━━━ SUPPLIED INFORMATION ━━━
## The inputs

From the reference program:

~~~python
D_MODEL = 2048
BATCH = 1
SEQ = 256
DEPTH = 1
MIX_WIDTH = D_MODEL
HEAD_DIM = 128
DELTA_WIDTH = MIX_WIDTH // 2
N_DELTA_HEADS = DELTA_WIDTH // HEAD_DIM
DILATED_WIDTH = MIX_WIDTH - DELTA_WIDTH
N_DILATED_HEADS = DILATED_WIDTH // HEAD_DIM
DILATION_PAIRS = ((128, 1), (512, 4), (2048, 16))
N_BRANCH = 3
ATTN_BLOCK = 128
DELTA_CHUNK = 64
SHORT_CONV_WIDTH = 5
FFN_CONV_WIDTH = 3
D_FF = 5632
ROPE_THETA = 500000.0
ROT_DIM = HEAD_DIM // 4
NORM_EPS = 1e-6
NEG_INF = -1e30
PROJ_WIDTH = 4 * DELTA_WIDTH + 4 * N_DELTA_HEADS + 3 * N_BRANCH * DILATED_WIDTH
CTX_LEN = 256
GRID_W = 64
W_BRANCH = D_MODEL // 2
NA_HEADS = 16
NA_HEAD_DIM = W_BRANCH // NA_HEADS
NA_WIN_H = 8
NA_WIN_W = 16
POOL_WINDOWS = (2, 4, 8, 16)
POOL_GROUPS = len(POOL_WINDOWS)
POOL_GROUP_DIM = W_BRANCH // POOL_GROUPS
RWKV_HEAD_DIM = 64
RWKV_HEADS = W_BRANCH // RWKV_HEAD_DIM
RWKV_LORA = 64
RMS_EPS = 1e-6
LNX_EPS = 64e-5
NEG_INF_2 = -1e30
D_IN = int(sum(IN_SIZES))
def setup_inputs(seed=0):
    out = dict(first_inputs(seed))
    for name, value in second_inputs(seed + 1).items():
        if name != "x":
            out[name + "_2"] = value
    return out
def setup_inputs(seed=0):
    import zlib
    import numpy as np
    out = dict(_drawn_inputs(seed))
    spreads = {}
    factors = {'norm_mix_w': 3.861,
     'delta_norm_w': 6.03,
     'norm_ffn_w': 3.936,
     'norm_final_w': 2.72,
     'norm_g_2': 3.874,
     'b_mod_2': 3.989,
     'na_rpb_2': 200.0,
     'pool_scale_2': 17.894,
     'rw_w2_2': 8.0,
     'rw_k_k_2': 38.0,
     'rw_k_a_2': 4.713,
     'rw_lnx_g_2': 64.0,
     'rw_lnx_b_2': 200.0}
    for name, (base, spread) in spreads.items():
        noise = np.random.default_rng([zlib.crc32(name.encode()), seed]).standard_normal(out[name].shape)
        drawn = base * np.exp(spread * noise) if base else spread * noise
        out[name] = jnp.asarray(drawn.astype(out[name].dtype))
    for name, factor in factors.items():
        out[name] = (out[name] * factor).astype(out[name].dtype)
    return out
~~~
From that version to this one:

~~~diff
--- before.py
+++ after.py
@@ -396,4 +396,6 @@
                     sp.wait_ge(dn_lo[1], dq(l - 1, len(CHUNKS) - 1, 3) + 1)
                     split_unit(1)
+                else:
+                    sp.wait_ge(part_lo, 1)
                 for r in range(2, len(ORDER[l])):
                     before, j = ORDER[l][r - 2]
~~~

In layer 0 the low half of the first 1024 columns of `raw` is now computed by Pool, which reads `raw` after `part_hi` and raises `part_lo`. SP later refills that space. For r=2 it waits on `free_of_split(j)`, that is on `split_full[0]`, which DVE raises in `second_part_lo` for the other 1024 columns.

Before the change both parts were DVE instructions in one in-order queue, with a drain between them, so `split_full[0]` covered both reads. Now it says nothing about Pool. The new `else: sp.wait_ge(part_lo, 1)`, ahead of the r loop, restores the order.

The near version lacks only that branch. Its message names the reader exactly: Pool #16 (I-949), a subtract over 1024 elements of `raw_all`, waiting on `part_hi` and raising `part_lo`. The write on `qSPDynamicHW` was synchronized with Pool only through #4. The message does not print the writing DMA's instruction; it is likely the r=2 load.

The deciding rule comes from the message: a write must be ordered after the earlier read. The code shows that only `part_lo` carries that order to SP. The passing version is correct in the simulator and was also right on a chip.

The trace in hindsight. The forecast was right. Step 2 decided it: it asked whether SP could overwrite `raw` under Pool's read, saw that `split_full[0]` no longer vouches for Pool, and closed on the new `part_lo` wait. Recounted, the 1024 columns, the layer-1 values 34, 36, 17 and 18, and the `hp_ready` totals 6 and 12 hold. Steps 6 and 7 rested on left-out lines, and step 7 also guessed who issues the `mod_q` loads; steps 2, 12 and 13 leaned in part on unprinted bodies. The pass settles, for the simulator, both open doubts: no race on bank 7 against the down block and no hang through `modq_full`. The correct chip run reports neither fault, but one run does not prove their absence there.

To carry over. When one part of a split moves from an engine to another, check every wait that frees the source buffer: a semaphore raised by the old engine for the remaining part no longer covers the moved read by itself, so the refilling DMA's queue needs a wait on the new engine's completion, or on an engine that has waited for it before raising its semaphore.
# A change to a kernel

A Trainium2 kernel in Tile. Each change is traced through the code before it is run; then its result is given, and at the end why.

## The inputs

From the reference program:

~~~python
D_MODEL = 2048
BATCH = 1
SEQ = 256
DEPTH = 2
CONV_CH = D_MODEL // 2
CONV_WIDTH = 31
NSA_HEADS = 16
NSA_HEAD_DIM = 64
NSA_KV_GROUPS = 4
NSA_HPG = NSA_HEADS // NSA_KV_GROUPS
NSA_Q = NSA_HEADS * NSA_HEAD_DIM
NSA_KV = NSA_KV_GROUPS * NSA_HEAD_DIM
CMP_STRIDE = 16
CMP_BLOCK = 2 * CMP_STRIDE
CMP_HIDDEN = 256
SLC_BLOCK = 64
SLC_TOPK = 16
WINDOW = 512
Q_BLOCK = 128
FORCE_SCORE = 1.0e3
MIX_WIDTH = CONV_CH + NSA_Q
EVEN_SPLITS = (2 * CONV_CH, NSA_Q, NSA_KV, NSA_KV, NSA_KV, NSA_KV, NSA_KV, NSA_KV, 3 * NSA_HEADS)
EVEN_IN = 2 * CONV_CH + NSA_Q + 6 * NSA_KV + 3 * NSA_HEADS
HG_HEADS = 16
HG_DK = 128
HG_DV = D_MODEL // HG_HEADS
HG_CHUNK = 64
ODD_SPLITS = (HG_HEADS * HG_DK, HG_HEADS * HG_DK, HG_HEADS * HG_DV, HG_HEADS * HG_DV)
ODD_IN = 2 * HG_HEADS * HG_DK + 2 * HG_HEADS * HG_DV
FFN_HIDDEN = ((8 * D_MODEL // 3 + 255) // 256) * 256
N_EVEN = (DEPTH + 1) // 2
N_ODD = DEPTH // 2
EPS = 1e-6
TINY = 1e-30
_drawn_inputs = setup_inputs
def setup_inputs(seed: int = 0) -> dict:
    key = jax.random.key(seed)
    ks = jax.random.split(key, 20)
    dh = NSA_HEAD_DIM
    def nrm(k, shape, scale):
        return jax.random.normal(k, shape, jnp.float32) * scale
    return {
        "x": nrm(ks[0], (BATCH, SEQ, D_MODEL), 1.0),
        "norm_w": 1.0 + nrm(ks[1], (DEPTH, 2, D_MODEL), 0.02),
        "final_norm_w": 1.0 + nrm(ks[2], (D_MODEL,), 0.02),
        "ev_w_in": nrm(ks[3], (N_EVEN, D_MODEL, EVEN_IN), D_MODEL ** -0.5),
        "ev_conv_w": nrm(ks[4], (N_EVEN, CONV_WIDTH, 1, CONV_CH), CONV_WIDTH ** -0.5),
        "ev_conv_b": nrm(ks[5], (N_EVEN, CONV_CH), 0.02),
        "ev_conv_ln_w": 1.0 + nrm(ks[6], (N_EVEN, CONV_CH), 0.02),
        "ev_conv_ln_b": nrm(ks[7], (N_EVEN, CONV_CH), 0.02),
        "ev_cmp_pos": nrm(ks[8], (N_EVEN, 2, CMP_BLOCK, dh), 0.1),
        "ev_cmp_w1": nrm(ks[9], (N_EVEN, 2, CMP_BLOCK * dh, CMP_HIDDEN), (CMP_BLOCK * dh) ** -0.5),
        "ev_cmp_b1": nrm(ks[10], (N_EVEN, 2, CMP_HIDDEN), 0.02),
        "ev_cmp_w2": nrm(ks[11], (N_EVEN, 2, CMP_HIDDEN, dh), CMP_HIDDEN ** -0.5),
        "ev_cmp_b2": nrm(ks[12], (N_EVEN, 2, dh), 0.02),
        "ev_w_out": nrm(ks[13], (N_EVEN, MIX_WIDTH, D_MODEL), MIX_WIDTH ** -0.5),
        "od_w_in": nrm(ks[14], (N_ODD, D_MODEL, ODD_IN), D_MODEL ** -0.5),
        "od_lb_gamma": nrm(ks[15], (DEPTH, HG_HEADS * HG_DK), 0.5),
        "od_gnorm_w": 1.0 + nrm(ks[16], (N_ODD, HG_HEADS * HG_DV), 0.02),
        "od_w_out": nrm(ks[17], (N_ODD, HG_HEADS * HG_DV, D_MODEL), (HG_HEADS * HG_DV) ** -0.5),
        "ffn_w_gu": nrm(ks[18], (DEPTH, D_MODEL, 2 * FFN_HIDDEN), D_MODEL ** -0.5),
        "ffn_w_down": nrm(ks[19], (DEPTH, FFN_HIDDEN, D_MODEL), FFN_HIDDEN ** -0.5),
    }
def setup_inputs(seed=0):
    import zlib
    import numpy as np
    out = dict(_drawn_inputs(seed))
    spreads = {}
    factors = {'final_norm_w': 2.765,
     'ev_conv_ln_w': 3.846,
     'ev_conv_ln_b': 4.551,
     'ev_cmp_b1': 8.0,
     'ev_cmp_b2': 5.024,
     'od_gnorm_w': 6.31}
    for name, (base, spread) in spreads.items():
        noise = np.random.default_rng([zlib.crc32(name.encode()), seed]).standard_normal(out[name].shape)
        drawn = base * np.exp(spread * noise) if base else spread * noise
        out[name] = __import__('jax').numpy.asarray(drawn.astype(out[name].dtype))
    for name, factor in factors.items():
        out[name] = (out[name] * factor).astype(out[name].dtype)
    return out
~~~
━━━
HOW TO COMPLETE THIS TASK:
Return a word-for-word copy of the lines from the beginning of the listing to the line holding "ROT_DIM = HEAD_DIM // 4", both kept.

EXERCISE RESPONSE:
## The inputs

From the reference program:

~~~python
D_MODEL = 2048
BATCH = 1
SEQ = 256
DEPTH = 1
MIX_WIDTH = D_MODEL
HEAD_DIM = 128
DELTA_WIDTH = MIX_WIDTH // 2
N_DELTA_HEADS = DELTA_WIDTH // HEAD_DIM
DILATED_WIDTH = MIX_WIDTH - DELTA_WIDTH
N_DILATED_HEADS = DILATED_WIDTH // HEAD_DIM
DILATION_PAIRS = ((128, 1), (512, 4), (2048, 16))
N_BRANCH = 3
ATTN_BLOCK = 128
DELTA_CHUNK = 64
SHORT_CONV_WIDTH = 5
FFN_CONV_WIDTH = 3
D_FF = 5632
ROPE_THETA = 500000.0
ROT_DIM = HEAD_DIM // 4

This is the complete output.